Stored dataset items:
__________

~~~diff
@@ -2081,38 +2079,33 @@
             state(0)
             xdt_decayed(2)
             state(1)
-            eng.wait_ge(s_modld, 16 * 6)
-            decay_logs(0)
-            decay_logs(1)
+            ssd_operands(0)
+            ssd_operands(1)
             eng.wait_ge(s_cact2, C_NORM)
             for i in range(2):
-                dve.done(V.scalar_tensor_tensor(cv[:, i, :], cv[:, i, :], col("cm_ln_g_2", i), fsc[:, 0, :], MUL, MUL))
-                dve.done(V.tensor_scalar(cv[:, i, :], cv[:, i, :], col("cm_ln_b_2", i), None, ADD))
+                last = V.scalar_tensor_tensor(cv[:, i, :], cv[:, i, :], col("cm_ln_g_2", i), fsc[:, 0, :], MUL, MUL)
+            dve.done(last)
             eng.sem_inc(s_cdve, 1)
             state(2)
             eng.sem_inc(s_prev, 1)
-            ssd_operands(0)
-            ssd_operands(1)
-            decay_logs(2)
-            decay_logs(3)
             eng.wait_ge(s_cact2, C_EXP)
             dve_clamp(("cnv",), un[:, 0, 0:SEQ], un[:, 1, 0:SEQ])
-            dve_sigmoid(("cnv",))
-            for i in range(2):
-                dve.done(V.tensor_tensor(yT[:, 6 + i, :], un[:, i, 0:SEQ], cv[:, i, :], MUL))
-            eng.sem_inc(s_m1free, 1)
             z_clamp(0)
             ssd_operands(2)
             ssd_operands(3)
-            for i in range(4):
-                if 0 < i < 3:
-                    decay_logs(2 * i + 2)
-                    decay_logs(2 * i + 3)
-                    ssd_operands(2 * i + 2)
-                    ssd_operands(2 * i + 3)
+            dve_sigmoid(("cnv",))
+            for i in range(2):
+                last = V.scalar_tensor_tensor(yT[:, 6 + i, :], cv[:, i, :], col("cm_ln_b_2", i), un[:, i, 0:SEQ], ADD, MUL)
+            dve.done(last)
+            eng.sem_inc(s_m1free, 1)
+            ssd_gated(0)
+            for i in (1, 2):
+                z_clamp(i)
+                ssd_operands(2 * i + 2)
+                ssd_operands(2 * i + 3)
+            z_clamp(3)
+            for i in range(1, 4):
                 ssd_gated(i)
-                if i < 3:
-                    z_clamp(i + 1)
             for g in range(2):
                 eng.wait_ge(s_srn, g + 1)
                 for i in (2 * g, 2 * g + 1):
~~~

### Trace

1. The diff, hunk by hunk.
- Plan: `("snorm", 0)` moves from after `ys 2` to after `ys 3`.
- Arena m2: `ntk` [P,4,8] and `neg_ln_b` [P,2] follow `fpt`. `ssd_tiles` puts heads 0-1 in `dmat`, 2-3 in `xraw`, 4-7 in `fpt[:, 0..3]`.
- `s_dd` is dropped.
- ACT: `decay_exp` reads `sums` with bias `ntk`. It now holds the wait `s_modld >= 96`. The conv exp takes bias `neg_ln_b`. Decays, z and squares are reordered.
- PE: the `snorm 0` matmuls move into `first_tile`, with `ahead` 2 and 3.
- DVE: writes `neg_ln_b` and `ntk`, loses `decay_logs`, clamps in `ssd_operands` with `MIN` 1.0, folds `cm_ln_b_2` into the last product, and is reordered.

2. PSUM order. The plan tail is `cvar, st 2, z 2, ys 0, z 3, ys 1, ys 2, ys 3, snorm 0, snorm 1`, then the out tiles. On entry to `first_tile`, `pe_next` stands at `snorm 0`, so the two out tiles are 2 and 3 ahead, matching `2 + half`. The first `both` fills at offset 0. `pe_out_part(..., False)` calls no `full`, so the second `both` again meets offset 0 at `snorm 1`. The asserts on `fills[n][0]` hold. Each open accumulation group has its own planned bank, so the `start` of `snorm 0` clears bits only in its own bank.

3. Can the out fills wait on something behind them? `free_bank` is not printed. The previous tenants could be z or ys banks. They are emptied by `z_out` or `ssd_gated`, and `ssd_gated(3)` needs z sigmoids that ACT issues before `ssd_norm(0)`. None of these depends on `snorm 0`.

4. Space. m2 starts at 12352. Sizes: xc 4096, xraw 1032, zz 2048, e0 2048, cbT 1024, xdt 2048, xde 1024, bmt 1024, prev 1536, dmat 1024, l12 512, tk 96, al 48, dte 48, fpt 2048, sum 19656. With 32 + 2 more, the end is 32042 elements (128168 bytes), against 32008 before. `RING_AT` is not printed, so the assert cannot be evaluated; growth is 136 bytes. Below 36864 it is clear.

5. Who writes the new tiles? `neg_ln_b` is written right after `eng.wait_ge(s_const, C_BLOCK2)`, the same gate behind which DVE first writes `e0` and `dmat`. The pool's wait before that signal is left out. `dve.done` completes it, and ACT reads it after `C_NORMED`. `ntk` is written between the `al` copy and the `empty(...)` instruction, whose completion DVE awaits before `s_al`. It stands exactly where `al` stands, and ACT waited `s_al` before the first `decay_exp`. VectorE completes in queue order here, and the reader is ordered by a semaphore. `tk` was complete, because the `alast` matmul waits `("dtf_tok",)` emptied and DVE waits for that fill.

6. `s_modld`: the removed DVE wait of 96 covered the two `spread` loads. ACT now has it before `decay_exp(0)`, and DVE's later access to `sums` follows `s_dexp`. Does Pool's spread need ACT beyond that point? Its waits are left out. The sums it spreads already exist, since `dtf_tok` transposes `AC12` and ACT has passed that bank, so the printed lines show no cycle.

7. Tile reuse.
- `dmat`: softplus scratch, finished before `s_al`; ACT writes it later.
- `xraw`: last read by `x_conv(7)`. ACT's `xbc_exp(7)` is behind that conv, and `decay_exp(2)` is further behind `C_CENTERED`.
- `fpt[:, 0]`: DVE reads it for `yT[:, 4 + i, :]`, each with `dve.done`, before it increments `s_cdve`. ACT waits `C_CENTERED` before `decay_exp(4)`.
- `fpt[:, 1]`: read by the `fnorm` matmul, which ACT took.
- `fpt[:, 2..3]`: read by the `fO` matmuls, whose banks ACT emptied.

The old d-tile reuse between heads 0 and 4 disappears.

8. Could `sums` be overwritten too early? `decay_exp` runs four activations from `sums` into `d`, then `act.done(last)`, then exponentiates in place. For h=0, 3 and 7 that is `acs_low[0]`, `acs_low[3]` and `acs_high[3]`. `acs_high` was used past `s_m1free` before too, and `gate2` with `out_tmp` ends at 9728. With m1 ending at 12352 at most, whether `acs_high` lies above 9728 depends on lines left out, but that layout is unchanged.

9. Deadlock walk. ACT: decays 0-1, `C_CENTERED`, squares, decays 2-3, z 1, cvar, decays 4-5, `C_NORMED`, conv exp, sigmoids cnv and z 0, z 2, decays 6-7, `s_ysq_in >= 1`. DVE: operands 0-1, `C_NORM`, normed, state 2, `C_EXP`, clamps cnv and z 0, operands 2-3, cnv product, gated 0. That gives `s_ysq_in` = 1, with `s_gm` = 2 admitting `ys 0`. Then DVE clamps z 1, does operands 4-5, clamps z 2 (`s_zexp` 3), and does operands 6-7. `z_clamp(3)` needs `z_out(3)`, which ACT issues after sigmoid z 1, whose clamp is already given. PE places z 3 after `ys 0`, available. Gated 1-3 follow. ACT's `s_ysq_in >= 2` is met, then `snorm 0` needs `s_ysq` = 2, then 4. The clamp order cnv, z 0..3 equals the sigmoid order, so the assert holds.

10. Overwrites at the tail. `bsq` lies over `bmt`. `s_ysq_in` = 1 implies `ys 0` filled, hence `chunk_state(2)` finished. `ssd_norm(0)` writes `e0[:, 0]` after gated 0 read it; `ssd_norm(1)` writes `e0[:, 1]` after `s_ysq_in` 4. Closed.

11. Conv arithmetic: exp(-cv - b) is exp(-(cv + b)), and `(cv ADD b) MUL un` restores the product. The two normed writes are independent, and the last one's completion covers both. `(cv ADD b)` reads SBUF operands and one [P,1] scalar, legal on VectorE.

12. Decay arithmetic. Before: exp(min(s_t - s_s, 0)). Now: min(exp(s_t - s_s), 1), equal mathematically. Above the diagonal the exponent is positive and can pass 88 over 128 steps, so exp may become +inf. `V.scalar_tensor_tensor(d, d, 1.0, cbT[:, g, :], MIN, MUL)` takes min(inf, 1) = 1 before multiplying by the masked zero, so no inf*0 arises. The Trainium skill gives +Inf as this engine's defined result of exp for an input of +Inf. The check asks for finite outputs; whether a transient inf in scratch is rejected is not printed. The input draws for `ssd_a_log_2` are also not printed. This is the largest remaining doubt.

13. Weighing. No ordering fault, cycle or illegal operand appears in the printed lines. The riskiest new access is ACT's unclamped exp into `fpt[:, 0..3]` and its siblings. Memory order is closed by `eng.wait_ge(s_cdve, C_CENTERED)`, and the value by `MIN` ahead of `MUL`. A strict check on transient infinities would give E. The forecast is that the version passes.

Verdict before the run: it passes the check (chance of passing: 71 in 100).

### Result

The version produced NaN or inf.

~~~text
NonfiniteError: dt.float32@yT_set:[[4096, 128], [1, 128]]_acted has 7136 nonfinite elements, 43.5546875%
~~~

__________

WHAT TO PRODUCE: Starting at the line that has "1. The diff, hunk by hunk." and ending at the line that has "4. Space. m2", please write out the lines above exactly, leaving out all others.

SOLUTION FOR THIS TASK:
1. The diff, hunk by hunk.
- Plan: `("snorm", 0)` moves from after `ys 2` to after `ys 3`.
- Arena m2: `ntk` [P,4,8] and `neg_ln_b` [P,2] follow `fpt`. `ssd_tiles` puts heads 0-1 in `dmat`, 2-3 in `xraw`, 4-7 in `fpt[:, 0..3]`.
- `s_dd` is dropped.
- ACT: `decay_exp` reads `sums` with bias `ntk`. It now holds the wait `s_modld >= 96`. The conv exp takes bias `neg_ln_b`. Decays, z and squares are reordered.
- PE: the `snorm 0` matmuls move into `first_tile`, with `ahead` 2 and 3.
- DVE: writes `neg_ln_b` and `ntk`, loses `decay_logs`, clamps in `ssd_operands` with `MIN` 1.0, folds `cm_ln_b_2` into the last product, and is reordered.

2. PSUM order. The plan tail is `cvar, st 2, z 2, ys 0, z 3, ys 1, ys 2, ys 3, snorm 0, snorm 1`, then the out tiles. On entry to `first_tile`, `pe_next` stands at `snorm 0`, so the two out tiles are 2 and 3 ahead, matching `2 + half`. The first `both` fills at offset 0. `pe_out_part(..., False)` calls no `full`, so the second `both` again meets offset 0 at `snorm 1`. The asserts on `fills[n][0]` hold. Each open accumulation group has its own planned bank, so the `start` of `snorm 0` clears bits only in its own bank.

3. Can the out fills wait on something behind them? `free_bank` is not printed. The previous tenants could be z or ys banks. They are emptied by `z_out` or `ssd_gated`, and `ssd_gated(3)` needs z sigmoids that ACT issues before `ssd_norm(0)`. None of these depends on `snorm 0`.

4. Space. m2 starts at 12352. Sizes: xc 4096, xraw 1032, zz 2048, e0 2048, cbT 1024, xdt 2048, xde 1024, bmt 1024, prev 1536, dmat 1024, l12 512, tk 96, al 48, dte 48, fpt 2048, sum 19656. With 32 + 2 more, the end is 32042 elements (128168 bytes), against 32008 before. `RING_AT` is not printed, so the assert cannot be evaluated; growth is 136 bytes. Below 36864 it is clear.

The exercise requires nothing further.